Your instructions: For this exercise, reproduce the entries below exactly, but only from the line containing "3. Trig chain." through the line containing "5. Gather loop.", both included.

Data under study:
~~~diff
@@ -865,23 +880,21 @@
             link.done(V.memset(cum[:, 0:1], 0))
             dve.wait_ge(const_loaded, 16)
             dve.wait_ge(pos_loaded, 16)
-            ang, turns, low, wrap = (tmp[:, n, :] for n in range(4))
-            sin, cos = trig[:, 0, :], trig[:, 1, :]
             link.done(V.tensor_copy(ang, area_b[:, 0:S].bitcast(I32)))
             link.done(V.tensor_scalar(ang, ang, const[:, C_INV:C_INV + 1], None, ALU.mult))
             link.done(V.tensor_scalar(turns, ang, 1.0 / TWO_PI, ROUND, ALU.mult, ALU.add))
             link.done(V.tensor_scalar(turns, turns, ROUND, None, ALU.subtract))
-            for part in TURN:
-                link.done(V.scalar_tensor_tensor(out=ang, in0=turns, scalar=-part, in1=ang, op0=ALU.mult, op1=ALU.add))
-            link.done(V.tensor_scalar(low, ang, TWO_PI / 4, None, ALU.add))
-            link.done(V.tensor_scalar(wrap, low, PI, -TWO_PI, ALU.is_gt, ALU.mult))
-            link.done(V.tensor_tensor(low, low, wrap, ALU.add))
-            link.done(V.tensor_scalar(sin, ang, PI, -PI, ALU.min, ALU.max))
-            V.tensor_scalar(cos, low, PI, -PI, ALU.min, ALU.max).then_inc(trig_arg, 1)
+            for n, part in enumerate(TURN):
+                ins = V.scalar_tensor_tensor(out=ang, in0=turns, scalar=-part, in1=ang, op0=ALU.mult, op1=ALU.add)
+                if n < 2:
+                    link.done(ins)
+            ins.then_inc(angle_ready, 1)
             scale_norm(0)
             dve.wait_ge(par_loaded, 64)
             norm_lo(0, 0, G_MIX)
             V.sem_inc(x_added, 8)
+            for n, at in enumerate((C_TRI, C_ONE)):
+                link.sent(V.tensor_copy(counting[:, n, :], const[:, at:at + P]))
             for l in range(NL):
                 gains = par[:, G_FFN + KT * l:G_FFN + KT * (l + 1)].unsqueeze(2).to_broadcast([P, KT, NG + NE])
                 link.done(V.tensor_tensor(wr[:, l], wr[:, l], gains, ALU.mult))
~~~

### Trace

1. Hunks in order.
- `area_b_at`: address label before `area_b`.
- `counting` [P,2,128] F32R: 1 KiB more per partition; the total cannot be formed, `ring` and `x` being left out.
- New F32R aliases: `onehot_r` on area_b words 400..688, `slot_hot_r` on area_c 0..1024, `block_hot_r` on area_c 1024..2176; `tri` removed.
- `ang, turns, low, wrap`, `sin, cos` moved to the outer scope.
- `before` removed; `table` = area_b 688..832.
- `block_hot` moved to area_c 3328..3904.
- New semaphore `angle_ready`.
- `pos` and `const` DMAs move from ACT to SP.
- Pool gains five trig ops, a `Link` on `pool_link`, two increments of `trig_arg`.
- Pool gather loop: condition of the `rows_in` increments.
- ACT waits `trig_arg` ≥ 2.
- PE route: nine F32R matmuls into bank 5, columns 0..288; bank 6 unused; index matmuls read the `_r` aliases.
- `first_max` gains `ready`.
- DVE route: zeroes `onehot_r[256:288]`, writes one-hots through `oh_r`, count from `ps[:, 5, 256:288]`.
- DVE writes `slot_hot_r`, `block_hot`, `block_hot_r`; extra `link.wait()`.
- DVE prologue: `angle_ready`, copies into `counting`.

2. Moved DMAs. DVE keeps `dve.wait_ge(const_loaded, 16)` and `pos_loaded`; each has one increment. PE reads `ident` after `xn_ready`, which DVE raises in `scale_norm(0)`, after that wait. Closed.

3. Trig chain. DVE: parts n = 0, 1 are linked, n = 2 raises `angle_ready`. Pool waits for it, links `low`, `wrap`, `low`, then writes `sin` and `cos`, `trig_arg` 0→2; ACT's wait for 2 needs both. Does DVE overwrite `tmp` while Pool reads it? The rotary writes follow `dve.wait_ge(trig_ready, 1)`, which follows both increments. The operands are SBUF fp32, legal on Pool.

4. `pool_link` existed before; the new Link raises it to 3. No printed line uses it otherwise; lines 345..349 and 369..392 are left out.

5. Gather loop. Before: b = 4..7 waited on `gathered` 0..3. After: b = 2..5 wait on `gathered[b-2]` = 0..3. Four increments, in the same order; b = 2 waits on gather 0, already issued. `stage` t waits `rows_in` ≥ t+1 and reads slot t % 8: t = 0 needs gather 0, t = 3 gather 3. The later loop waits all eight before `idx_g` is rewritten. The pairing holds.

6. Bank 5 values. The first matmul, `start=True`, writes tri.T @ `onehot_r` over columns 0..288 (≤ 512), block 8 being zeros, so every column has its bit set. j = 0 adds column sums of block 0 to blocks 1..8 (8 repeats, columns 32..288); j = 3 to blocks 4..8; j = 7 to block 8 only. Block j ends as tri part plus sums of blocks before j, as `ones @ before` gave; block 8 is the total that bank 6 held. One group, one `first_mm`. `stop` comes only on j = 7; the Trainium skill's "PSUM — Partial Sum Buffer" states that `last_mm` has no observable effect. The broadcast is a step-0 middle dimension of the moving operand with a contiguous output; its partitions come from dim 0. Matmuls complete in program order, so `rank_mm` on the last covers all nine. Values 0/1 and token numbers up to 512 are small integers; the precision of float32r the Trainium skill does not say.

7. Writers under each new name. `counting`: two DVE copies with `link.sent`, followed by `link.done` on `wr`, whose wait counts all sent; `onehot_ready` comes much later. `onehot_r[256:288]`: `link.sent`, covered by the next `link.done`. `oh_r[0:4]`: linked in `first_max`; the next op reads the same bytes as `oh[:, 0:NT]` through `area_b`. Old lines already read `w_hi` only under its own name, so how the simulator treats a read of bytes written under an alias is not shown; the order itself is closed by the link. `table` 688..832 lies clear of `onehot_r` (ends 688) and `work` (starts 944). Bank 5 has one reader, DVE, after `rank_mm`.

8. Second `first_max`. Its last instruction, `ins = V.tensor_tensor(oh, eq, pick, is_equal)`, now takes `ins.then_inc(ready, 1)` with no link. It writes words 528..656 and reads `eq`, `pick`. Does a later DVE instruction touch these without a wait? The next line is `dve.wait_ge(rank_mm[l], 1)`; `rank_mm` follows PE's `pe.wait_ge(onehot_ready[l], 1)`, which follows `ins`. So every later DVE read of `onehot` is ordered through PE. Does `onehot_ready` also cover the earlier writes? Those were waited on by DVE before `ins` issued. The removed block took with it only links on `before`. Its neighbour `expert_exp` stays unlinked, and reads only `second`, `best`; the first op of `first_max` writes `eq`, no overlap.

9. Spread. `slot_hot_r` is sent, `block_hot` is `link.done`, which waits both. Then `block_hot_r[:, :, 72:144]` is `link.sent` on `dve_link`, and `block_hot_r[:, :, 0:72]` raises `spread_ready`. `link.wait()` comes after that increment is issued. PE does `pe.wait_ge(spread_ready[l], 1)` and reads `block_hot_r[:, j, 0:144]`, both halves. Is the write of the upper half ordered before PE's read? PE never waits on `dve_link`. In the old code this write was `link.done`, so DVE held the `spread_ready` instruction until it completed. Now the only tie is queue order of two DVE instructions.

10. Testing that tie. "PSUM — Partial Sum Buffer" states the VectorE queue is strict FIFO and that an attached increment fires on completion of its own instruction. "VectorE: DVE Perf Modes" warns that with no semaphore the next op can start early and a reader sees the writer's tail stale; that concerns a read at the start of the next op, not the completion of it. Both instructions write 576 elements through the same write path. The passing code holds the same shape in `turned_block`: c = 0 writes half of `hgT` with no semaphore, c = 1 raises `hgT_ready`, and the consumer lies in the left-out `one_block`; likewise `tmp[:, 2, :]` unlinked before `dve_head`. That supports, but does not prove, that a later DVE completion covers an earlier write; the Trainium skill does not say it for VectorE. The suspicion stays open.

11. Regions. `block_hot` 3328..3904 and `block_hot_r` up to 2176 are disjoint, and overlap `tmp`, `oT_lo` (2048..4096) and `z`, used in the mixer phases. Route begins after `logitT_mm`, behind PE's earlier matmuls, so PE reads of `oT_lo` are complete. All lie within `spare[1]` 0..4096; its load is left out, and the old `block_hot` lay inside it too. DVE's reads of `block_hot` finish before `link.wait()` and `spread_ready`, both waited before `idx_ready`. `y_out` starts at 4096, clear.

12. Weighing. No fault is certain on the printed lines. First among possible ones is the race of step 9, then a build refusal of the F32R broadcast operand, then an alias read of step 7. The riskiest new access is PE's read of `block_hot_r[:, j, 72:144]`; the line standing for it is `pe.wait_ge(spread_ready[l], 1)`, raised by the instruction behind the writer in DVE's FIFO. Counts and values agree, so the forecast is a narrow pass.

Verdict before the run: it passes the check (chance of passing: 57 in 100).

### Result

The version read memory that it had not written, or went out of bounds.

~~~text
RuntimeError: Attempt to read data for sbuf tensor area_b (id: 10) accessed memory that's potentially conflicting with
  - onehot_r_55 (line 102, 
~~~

Reply to the exercise:
3. Trig chain. DVE: parts n = 0, 1 are linked, n = 2 raises `angle_ready`. Pool waits for it, links `low`, `wrap`, `low`, then writes `sin` and `cos`, `trig_arg` 0→2; ACT's wait for 2 needs both. Does DVE overwrite `tmp` while Pool reads it? The rotary writes follow `dve.wait_ge(trig_ready, 1)`, which follows both increments. The operands are SBUF fp32, legal on Pool.

4. `pool_link` existed before; the new Link raises it to 3. No printed line uses it otherwise; lines 345..349 and 369..392 are left out.

5. Gather loop. Before: b = 4..7 waited on `gathered` 0..3. After: b = 2..5 wait on `gathered[b-2]` = 0..3. Four increments, in the same order; b = 2 waits on gather 0, already issued. `stage` t waits `rows_in` ≥ t+1 and reads slot t % 8: t = 0 needs gather 0, t = 3 gather 3. The later loop waits all eight before `idx_g` is rewritten. The pairing holds.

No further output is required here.